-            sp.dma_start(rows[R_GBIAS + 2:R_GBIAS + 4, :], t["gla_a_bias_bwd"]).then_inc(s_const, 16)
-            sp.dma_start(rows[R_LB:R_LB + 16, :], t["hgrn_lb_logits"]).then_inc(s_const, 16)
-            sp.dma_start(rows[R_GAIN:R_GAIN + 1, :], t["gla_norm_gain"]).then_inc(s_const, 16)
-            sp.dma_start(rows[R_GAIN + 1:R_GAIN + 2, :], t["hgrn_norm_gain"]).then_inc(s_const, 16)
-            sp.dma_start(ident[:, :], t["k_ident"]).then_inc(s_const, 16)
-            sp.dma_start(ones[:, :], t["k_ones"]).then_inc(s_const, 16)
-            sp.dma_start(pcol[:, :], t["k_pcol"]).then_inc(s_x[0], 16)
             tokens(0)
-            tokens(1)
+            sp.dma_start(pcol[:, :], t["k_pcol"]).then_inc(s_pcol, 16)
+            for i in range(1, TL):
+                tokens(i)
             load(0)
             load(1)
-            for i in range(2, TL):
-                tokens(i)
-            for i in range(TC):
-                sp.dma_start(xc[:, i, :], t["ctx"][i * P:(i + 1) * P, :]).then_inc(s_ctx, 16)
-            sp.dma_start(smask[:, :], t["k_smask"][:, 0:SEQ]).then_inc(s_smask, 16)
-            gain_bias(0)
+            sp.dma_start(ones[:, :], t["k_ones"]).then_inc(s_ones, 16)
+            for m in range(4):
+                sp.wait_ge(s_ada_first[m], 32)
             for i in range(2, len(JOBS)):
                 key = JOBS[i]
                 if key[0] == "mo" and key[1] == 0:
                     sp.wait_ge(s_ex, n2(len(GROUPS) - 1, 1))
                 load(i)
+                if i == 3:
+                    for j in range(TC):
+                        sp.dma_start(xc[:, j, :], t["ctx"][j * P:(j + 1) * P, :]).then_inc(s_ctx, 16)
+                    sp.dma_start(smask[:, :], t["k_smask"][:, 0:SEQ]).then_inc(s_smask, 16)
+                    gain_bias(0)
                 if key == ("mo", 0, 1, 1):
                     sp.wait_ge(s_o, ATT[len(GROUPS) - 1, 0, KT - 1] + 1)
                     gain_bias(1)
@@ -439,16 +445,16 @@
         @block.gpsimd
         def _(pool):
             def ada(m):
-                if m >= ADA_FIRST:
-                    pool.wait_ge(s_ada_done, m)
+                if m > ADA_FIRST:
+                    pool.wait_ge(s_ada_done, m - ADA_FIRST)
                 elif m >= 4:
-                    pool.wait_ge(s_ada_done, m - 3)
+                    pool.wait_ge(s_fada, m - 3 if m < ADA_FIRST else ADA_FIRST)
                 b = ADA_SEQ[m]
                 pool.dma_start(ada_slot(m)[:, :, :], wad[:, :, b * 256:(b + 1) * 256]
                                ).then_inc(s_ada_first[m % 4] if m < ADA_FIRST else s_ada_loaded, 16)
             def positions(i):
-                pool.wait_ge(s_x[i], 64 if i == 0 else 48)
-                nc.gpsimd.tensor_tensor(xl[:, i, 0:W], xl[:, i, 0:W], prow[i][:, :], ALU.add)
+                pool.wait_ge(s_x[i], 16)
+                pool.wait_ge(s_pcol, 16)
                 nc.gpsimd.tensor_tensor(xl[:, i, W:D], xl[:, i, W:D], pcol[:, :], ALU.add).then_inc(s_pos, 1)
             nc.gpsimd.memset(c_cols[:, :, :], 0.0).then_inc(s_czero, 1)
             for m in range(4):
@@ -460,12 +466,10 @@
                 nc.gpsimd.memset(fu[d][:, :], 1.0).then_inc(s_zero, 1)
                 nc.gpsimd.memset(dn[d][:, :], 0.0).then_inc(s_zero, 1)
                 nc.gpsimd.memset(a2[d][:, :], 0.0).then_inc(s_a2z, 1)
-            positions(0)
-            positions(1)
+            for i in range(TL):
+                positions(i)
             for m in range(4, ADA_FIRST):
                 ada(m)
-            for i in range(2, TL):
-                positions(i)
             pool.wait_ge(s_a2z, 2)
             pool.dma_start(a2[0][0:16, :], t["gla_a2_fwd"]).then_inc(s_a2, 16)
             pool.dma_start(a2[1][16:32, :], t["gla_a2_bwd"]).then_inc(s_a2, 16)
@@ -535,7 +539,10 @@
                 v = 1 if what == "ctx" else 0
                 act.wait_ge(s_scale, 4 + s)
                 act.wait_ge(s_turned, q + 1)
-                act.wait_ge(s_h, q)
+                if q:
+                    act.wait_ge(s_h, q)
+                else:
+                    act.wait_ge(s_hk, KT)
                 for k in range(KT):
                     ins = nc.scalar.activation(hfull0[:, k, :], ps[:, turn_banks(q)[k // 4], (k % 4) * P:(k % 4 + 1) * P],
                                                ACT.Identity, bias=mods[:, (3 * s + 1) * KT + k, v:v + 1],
====
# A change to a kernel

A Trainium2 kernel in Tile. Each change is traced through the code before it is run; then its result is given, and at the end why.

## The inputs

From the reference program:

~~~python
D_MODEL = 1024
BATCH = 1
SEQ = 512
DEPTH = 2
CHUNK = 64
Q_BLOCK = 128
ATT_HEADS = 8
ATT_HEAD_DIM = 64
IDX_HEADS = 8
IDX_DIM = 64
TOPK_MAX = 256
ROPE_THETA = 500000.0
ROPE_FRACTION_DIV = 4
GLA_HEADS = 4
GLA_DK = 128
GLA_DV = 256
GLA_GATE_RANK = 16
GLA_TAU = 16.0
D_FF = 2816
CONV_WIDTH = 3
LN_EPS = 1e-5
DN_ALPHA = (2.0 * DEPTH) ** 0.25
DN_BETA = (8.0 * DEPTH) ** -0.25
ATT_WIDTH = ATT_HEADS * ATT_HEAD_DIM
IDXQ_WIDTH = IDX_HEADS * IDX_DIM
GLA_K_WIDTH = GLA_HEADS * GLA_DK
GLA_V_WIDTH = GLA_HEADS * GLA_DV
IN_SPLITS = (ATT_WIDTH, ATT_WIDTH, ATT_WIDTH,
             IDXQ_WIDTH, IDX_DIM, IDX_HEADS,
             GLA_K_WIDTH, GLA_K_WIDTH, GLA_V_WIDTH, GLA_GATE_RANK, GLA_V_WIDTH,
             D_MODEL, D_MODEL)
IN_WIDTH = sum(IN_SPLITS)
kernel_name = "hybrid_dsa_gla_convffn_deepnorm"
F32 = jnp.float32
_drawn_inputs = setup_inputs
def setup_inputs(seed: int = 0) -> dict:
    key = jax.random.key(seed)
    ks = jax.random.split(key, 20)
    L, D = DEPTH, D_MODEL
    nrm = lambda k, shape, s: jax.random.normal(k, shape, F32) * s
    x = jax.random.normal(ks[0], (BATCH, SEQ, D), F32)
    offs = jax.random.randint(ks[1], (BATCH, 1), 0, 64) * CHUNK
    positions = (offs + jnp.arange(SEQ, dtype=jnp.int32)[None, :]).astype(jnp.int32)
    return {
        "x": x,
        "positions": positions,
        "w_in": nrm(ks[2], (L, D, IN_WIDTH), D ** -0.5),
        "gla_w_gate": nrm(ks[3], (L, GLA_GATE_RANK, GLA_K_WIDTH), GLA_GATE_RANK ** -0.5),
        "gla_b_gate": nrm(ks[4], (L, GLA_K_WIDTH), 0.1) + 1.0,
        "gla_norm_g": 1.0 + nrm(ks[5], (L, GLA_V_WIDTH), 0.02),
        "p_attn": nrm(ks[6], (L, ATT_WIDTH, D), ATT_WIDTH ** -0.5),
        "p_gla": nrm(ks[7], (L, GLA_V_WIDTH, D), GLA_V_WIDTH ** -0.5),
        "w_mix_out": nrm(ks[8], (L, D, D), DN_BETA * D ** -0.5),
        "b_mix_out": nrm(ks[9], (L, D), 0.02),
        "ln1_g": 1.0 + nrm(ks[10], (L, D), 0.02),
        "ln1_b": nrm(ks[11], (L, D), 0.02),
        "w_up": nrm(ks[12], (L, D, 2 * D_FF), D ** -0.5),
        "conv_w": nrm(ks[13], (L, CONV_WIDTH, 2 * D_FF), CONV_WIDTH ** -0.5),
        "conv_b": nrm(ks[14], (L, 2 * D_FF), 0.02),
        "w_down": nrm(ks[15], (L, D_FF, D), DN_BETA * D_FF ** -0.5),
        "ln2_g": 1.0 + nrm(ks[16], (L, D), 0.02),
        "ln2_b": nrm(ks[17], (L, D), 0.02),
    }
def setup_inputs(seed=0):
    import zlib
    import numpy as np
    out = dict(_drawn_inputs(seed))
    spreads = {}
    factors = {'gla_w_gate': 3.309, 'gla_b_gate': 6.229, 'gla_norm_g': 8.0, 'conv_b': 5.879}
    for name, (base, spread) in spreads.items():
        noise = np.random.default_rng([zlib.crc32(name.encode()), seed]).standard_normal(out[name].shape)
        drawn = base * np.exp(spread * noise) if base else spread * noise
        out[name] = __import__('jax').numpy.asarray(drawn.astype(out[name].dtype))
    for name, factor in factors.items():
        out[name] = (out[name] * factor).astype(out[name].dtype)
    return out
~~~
====
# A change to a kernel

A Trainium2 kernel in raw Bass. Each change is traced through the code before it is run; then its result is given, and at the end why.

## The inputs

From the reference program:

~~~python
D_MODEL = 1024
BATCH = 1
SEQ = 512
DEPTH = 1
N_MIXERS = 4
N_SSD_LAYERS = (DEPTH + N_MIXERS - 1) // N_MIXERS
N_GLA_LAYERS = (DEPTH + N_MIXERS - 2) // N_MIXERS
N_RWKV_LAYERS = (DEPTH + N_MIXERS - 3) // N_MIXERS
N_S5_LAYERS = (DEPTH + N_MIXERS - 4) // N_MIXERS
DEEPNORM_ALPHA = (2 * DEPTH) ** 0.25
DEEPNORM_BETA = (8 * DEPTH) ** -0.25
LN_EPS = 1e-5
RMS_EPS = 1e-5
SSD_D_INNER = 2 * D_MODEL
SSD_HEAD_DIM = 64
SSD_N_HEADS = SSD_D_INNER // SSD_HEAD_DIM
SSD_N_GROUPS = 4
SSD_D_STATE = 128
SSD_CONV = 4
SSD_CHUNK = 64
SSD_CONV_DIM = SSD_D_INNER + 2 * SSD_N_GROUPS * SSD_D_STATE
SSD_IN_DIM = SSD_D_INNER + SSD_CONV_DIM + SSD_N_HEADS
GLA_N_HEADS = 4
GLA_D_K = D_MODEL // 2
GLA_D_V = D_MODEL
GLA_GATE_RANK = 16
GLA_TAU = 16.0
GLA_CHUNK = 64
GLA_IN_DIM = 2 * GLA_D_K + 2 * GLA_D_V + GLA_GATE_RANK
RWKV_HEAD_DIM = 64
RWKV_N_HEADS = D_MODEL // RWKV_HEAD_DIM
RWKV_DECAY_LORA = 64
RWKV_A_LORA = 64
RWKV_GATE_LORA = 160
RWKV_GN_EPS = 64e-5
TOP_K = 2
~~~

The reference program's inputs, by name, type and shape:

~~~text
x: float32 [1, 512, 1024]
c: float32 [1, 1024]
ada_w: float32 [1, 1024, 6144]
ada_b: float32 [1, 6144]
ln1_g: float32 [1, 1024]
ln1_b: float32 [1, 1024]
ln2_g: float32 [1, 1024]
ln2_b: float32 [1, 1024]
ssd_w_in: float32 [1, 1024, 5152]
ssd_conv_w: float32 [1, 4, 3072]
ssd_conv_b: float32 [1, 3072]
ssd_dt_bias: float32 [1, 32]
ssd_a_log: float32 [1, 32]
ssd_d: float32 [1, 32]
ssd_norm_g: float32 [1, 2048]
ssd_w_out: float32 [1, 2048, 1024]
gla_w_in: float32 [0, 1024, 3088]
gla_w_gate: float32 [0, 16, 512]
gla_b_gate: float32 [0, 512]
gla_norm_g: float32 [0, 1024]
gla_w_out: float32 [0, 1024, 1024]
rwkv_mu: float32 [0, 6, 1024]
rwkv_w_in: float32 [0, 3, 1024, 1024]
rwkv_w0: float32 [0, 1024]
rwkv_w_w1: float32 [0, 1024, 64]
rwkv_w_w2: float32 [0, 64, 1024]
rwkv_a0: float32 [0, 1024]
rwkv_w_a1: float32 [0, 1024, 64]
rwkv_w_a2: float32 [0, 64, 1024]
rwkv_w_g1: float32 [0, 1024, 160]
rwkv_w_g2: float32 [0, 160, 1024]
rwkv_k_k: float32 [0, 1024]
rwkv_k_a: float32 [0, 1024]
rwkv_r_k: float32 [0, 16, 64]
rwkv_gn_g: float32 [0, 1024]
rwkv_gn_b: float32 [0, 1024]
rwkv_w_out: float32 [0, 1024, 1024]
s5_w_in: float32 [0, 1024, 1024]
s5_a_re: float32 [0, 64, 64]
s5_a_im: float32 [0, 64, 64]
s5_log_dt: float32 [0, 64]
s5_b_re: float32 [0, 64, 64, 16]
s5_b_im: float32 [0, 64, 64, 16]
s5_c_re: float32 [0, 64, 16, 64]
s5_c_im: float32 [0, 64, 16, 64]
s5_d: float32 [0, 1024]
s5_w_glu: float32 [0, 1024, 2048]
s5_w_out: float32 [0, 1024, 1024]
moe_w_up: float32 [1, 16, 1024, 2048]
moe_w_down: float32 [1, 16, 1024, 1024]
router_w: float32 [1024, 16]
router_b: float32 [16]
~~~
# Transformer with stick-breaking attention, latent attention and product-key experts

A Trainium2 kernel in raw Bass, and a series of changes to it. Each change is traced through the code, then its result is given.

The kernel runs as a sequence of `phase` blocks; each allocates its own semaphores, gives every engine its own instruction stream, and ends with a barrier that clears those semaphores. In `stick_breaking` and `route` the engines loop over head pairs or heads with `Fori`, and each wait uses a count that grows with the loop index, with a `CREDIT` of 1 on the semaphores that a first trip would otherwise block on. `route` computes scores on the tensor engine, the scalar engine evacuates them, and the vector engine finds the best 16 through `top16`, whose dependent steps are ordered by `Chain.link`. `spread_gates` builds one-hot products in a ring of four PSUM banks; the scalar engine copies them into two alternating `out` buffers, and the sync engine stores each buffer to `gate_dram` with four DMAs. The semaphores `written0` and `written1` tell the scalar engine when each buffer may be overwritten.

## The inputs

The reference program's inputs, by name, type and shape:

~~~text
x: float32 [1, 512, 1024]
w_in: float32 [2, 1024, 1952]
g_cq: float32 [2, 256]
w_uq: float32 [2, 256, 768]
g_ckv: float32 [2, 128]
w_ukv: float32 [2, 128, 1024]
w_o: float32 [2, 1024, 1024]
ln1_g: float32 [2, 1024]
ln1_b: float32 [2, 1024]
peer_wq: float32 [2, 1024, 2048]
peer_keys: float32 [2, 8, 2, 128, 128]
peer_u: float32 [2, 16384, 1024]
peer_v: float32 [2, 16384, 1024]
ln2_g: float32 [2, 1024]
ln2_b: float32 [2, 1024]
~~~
====
_PROBLEM TO SOLVE_. Copy range, inclusive: the line holding "sp.dma_start(rows[R_GBIAS + 2:R_GBIAS" to the line holding "P:(i + 1) * P, :]).then_inc(s_ctx, 16)". Reproduce exactly those lines of the records above and no others.

_FINISHED TASK_.
-            sp.dma_start(rows[R_GBIAS + 2:R_GBIAS + 4, :], t["gla_a_bias_bwd"]).then_inc(s_const, 16)
-            sp.dma_start(rows[R_LB:R_LB + 16, :], t["hgrn_lb_logits"]).then_inc(s_const, 16)
-            sp.dma_start(rows[R_GAIN:R_GAIN + 1, :], t["gla_norm_gain"]).then_inc(s_const, 16)
-            sp.dma_start(rows[R_GAIN + 1:R_GAIN + 2, :], t["hgrn_norm_gain"]).then_inc(s_const, 16)
-            sp.dma_start(ident[:, :], t["k_ident"]).then_inc(s_const, 16)
-            sp.dma_start(ones[:, :], t["k_ones"]).then_inc(s_const, 16)
-            sp.dma_start(pcol[:, :], t["k_pcol"]).then_inc(s_x[0], 16)
             tokens(0)
-            tokens(1)
+            sp.dma_start(pcol[:, :], t["k_pcol"]).then_inc(s_pcol, 16)
+            for i in range(1, TL):
+                tokens(i)
             load(0)
             load(1)
-            for i in range(2, TL):
-                tokens(i)
-            for i in range(TC):
-                sp.dma_start(xc[:, i, :], t["ctx"][i * P:(i + 1) * P, :]).then_inc(s_ctx, 16)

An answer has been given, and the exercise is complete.